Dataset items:
------------------------------------------------------------------------

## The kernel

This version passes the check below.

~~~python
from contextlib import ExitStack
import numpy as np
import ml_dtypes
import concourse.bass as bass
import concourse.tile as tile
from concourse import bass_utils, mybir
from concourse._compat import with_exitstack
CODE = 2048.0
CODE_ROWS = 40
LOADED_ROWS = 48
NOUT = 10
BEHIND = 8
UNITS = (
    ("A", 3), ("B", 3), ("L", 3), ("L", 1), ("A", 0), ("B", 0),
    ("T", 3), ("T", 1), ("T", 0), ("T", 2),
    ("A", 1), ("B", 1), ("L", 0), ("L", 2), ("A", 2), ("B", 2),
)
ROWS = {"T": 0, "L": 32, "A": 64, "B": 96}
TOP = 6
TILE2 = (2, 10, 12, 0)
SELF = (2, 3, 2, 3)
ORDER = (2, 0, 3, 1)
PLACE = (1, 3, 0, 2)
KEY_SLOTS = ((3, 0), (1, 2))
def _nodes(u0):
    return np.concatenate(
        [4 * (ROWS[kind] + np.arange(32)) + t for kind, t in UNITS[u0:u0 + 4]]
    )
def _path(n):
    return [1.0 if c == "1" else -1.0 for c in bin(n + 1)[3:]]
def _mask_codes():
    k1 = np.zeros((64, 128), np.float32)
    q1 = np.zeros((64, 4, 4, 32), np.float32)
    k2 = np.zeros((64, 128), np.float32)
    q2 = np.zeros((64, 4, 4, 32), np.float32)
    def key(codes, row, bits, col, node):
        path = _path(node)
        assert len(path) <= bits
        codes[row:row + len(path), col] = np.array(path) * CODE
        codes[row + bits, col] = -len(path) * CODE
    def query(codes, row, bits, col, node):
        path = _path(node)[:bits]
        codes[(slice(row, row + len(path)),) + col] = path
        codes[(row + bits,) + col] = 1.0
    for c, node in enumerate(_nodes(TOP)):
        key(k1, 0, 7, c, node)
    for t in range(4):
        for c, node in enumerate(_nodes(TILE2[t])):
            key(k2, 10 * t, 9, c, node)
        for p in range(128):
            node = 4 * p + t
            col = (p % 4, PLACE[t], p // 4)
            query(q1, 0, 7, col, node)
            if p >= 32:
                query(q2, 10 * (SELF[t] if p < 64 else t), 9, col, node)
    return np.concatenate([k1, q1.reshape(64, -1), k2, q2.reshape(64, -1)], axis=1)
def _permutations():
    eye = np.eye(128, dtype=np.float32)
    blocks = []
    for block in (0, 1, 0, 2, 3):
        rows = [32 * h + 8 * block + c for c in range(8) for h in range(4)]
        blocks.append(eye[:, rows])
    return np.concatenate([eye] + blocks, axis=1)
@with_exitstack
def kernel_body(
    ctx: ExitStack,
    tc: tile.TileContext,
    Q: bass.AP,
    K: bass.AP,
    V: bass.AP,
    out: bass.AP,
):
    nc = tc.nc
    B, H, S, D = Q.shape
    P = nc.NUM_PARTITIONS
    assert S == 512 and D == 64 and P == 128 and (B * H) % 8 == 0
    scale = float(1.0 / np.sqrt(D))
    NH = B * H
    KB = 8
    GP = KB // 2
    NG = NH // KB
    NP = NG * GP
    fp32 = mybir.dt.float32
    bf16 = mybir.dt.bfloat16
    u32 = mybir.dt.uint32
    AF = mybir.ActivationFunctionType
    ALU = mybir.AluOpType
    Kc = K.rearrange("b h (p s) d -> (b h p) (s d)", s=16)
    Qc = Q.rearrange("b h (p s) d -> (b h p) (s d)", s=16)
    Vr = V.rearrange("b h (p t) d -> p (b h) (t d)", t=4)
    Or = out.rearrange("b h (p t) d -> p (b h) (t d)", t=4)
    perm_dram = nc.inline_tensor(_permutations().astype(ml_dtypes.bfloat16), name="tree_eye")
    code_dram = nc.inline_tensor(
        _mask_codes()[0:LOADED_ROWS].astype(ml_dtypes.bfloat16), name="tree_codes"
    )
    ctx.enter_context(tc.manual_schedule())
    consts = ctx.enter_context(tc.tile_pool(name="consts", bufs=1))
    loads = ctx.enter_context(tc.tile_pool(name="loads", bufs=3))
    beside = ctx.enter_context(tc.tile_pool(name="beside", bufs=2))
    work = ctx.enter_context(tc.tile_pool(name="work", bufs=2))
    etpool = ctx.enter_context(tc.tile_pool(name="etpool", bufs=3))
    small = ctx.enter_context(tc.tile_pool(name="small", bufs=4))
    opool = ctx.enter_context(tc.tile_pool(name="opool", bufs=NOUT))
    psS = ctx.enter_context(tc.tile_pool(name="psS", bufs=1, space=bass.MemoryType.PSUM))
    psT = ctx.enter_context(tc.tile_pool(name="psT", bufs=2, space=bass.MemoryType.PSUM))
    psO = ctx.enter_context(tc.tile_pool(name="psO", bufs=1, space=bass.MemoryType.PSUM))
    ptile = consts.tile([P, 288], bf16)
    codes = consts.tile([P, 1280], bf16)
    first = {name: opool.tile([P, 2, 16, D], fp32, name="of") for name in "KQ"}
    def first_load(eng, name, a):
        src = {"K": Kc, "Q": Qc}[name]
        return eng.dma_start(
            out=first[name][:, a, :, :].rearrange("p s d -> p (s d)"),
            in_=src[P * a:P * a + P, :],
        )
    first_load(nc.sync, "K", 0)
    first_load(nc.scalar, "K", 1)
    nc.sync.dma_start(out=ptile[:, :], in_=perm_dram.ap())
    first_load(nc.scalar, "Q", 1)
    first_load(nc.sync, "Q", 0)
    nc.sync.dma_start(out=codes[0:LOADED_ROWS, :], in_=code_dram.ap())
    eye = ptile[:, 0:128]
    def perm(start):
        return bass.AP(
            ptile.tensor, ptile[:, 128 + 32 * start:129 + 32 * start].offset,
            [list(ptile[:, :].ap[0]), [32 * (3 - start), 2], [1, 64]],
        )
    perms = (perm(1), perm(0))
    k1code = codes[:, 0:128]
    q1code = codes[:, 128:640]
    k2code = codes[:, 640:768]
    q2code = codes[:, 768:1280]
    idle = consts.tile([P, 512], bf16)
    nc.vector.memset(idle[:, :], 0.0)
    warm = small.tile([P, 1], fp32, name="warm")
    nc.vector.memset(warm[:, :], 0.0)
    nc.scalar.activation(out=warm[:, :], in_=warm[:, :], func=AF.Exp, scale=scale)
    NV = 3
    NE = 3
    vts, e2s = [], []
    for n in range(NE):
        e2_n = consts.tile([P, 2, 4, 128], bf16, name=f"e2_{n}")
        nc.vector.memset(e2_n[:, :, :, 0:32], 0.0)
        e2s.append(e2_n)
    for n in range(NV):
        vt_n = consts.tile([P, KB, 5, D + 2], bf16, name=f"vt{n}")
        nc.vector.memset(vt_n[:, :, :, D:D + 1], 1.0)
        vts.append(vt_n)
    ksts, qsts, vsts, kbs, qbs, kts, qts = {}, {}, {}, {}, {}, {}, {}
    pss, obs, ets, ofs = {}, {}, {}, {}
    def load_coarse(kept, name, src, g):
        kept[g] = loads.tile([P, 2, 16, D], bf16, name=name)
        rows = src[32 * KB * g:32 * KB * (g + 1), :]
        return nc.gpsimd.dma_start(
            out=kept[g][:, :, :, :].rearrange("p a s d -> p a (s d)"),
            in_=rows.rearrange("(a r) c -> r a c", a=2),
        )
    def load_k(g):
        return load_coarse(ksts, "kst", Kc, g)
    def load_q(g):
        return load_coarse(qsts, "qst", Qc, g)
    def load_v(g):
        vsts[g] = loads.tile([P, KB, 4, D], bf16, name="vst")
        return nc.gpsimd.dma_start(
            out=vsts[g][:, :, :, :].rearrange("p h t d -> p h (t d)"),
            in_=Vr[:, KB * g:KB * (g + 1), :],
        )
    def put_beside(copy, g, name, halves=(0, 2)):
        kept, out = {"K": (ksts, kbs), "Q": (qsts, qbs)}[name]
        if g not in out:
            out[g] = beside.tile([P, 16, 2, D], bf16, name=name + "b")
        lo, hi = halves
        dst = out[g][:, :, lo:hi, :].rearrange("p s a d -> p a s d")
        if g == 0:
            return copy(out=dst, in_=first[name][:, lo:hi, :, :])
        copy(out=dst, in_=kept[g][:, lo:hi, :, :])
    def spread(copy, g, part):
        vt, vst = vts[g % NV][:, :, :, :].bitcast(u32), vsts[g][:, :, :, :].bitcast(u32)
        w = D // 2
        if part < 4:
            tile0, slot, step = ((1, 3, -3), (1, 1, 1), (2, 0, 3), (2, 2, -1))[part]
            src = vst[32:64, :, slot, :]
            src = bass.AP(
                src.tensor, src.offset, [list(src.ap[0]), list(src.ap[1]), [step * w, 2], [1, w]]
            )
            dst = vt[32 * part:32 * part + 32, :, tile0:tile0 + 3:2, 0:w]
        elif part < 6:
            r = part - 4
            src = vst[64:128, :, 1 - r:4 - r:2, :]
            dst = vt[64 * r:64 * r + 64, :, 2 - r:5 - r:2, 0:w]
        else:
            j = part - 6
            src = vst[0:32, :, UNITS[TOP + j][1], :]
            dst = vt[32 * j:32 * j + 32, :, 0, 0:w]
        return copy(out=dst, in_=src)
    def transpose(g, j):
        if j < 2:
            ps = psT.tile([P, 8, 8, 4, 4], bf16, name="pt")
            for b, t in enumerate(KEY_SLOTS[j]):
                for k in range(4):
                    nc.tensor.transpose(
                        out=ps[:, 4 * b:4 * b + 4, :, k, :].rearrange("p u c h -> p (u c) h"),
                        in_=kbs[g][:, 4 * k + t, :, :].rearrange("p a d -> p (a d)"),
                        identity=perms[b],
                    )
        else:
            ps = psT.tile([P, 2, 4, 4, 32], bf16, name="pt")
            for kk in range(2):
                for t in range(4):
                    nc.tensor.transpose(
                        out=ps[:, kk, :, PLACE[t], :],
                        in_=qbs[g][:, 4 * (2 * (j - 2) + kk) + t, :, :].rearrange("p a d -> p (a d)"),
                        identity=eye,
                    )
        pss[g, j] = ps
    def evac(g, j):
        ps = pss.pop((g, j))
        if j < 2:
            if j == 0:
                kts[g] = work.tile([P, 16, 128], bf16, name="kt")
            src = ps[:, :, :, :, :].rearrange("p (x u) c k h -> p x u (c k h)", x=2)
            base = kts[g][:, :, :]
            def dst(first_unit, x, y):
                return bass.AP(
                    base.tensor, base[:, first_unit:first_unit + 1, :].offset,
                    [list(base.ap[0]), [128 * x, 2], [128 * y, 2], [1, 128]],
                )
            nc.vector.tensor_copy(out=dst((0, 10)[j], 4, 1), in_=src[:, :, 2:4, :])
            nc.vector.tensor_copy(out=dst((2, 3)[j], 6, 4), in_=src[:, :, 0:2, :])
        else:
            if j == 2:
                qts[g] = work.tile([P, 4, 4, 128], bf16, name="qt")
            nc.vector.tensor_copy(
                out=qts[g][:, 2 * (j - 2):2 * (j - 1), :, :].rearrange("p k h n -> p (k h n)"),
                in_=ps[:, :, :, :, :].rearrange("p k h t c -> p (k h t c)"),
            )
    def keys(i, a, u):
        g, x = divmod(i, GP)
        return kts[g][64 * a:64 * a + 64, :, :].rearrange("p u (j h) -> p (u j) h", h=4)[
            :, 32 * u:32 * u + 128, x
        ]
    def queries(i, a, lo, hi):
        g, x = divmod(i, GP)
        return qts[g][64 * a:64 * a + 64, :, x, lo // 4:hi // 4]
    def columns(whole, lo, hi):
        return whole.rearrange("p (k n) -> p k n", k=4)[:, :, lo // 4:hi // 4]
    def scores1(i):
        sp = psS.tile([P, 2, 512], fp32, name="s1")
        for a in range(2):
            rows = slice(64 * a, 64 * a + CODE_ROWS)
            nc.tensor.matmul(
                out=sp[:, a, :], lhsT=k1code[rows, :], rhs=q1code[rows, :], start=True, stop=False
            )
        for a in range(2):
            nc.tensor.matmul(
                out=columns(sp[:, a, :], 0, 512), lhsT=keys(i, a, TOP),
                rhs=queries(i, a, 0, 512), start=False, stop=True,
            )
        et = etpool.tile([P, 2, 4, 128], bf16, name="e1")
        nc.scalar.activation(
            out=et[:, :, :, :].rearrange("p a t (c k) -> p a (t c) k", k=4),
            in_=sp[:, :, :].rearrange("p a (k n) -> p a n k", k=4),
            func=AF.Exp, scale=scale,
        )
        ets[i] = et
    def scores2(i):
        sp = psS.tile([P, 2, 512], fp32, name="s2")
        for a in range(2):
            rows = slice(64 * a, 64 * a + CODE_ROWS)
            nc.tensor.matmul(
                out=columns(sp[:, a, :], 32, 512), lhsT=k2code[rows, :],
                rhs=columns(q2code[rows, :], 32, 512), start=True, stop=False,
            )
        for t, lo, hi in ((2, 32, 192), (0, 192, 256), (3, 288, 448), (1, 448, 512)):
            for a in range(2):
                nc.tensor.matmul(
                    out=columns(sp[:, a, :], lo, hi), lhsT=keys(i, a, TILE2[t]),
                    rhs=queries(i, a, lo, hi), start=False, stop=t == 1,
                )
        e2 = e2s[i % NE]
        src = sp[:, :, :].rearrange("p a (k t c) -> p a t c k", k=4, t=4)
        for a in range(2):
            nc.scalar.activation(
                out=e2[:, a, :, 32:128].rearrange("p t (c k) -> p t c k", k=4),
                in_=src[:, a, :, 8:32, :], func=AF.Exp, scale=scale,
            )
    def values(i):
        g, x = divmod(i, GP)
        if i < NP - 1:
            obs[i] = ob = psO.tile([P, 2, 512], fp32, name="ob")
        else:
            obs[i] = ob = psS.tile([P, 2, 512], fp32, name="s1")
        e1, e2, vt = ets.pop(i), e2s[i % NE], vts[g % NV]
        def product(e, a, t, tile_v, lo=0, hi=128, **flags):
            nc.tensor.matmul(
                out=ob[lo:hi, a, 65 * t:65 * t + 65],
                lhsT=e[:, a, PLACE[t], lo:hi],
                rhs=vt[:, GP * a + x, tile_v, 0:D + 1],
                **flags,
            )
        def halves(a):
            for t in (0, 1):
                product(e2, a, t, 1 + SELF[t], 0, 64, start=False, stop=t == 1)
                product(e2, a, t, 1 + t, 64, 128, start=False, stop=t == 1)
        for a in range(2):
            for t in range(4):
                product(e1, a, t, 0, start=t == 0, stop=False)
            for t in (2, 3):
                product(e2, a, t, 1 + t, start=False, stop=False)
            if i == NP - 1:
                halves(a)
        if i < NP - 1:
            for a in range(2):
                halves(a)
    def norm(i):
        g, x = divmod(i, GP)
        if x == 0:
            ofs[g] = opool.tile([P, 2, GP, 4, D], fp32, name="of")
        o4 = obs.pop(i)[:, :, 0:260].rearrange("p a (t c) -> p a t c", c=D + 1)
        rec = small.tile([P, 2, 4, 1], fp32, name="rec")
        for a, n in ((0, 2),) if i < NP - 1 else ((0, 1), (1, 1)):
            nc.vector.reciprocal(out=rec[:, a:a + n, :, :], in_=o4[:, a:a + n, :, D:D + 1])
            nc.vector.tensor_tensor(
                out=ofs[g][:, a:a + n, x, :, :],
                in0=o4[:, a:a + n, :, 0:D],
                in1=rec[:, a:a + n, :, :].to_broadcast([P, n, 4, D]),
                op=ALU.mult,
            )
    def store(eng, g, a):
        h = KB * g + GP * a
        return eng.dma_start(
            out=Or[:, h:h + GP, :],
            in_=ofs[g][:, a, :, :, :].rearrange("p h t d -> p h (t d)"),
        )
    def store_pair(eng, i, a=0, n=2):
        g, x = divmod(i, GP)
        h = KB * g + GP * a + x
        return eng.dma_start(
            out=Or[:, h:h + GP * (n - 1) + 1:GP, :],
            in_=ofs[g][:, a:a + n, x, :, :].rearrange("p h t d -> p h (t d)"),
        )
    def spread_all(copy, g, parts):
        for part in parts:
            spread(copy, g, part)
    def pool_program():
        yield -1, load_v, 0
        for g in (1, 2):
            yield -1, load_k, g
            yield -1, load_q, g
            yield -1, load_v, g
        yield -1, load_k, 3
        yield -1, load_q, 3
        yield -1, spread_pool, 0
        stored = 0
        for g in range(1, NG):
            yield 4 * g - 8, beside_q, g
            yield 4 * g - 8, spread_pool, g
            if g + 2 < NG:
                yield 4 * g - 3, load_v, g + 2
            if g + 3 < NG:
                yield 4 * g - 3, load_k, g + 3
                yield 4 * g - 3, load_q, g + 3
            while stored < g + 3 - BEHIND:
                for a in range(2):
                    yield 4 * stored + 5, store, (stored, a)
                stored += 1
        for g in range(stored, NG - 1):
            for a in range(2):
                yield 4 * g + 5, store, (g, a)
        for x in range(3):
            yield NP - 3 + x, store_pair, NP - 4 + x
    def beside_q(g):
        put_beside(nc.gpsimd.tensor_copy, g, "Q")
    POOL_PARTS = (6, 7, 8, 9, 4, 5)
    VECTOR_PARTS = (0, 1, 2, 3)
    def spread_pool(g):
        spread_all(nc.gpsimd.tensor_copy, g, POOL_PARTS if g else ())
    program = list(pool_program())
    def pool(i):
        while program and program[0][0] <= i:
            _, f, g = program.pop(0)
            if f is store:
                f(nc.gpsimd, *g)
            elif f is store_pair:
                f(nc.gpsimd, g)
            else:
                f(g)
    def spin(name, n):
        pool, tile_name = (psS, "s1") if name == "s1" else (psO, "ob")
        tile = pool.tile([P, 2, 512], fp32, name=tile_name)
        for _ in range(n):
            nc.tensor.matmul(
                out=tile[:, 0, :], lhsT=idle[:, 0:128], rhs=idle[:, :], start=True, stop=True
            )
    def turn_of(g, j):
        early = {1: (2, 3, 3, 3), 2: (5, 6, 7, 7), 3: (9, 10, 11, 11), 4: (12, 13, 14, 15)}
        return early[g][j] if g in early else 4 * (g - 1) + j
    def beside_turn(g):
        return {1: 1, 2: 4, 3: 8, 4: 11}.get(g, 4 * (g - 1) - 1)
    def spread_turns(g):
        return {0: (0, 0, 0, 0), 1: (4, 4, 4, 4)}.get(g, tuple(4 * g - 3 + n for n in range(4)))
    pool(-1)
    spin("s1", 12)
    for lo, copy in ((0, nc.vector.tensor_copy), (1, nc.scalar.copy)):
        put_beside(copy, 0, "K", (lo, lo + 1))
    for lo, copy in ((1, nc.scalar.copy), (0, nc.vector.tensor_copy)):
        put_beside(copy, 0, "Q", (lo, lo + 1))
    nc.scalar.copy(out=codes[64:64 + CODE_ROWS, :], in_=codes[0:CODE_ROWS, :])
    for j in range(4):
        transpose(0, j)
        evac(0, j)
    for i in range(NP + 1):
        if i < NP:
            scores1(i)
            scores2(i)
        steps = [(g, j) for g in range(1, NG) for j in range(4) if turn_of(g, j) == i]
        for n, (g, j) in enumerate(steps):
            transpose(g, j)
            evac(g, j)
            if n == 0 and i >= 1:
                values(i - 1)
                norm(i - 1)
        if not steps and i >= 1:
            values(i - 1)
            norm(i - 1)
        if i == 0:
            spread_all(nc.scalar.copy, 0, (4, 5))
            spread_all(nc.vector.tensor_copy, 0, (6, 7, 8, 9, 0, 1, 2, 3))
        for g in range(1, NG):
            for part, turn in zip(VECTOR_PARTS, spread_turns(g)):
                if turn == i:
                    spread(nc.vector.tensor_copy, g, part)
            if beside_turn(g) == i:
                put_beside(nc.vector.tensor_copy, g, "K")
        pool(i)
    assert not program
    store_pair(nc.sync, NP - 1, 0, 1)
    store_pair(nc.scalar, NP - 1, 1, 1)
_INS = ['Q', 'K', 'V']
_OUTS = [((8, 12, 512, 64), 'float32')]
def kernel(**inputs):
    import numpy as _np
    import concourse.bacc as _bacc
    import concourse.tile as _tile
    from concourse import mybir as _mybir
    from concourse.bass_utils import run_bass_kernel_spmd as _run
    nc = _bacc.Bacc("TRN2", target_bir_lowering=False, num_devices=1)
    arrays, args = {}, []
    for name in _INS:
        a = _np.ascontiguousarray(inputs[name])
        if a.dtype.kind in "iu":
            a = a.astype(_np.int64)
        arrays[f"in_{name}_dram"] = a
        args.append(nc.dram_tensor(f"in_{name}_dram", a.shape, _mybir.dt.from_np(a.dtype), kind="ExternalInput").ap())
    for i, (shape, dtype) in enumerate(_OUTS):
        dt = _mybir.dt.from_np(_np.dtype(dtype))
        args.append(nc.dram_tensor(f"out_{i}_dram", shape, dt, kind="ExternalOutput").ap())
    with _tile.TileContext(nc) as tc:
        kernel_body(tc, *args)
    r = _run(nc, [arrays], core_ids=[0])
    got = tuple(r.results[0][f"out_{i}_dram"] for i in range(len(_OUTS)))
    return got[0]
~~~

------------------------------------------------------------------------

[WHAT THIS TASK INVOLVES]:
When a line in the data holds the word "numpy", show that line.

[WORKED SOLUTION]:
import numpy as np
    import numpy as _np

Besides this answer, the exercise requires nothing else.